**WHAT THE TASK REQUIRES**.
Below is a block of entries; repeat exactly the lines starting at the line that contains "import zlib" and ending at the line that contains "for name, (base, spread)", both included.

**GIVEN INFORMATION**.
※ ※ ※
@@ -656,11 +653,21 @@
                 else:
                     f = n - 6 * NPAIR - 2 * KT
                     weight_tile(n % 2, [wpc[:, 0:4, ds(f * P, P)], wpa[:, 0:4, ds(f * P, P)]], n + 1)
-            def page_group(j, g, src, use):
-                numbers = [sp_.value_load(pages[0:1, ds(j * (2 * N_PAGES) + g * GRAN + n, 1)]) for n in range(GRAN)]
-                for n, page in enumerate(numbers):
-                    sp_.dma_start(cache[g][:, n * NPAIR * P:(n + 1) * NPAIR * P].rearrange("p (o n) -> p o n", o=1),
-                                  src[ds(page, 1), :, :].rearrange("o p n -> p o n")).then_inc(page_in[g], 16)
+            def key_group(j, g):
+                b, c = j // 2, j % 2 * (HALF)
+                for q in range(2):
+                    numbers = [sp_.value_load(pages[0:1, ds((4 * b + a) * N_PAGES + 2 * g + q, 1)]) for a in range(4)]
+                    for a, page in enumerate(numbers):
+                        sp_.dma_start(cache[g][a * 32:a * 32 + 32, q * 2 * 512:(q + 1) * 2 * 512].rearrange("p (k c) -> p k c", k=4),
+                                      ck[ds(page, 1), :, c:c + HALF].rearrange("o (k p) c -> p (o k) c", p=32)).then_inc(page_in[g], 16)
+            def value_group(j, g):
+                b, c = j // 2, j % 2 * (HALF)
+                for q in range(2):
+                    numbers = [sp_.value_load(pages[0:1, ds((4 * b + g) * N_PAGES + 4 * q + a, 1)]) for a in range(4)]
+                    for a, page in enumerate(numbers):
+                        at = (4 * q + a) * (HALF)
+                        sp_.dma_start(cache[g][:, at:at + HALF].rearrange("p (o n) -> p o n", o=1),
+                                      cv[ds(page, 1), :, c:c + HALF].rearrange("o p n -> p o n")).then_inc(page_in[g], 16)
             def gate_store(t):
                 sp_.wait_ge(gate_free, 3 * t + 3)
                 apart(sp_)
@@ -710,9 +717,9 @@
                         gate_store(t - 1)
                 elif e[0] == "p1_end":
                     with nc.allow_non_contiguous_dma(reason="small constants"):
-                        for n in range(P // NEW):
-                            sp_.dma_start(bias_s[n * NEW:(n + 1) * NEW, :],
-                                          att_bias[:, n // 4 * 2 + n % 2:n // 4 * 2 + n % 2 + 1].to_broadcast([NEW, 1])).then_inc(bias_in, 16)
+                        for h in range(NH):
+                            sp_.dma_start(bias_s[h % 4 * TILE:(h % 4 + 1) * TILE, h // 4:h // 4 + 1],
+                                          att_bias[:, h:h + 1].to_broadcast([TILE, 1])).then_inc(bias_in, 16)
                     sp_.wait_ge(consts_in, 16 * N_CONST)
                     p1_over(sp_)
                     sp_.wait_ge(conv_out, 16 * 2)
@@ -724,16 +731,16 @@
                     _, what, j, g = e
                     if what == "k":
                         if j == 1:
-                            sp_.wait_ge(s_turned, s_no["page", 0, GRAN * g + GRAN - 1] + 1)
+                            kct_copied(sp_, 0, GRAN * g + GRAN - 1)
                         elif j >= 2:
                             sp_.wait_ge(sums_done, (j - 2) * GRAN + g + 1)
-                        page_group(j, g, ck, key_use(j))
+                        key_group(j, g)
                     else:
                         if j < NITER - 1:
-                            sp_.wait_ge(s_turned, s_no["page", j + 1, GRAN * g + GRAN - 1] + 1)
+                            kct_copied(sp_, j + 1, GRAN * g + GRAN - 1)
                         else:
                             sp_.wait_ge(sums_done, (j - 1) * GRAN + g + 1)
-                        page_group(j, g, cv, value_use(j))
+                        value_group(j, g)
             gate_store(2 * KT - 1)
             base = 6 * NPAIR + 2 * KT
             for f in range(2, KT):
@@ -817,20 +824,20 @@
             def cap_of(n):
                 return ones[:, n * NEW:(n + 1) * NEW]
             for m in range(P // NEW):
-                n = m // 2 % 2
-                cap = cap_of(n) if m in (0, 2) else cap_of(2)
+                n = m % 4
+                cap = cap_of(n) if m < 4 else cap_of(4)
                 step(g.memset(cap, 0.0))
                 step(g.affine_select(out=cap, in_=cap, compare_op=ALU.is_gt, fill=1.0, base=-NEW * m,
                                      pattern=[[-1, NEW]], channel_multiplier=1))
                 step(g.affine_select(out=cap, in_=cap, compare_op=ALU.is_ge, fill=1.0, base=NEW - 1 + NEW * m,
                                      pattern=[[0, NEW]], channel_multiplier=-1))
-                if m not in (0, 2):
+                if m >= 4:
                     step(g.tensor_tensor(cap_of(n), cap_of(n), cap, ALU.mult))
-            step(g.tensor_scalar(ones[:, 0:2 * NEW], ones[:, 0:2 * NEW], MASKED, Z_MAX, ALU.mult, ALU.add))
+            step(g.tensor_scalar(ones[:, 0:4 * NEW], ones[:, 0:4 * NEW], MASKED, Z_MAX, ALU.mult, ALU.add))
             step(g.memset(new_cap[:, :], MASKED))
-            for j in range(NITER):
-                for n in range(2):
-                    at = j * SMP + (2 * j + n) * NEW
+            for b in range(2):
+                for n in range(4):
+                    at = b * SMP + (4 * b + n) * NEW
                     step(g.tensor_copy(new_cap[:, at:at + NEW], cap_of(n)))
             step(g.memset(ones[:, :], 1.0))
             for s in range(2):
※ ※ ※
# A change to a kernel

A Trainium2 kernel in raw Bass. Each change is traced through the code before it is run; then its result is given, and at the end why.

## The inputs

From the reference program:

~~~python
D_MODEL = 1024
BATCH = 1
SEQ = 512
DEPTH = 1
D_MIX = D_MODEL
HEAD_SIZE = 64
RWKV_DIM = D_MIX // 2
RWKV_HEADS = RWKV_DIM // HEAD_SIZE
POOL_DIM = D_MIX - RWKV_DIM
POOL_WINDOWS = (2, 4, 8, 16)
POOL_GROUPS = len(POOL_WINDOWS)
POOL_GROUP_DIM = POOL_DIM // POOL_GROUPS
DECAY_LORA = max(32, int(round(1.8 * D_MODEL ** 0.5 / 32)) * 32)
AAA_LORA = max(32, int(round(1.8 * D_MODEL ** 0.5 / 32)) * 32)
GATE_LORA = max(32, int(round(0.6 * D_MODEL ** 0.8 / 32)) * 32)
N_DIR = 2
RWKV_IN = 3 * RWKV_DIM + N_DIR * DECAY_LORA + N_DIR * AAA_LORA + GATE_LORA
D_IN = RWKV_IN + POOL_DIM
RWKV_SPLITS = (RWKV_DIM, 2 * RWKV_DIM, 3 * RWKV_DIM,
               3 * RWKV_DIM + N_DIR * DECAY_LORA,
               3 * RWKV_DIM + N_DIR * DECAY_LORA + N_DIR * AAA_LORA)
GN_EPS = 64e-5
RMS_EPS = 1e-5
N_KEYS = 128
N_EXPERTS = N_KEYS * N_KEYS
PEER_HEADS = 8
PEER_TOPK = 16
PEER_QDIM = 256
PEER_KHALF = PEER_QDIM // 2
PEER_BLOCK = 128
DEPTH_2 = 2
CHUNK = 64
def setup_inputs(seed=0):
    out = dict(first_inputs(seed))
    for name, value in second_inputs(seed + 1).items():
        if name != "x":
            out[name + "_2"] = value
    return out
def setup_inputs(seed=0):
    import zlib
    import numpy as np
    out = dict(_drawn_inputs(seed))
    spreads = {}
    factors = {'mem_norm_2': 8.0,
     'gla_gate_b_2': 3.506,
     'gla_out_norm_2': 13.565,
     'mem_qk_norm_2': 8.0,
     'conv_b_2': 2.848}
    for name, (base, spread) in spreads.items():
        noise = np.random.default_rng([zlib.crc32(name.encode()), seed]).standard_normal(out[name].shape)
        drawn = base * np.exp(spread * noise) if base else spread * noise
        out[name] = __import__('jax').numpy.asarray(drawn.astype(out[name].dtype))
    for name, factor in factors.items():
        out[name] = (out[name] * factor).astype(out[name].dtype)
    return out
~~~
※ ※ ※
**REPLY TO THE EXERCISE**.
    import zlib
    import numpy as np
    out = dict(_drawn_inputs(seed))
    spreads = {}
    factors = {'mem_norm_2': 8.0,
     'gla_gate_b_2': 3.506,
     'gla_out_norm_2': 13.565,
     'mem_qk_norm_2': 8.0,
     'conv_b_2': 2.848}
    for name, (base, spread) in spreads.items():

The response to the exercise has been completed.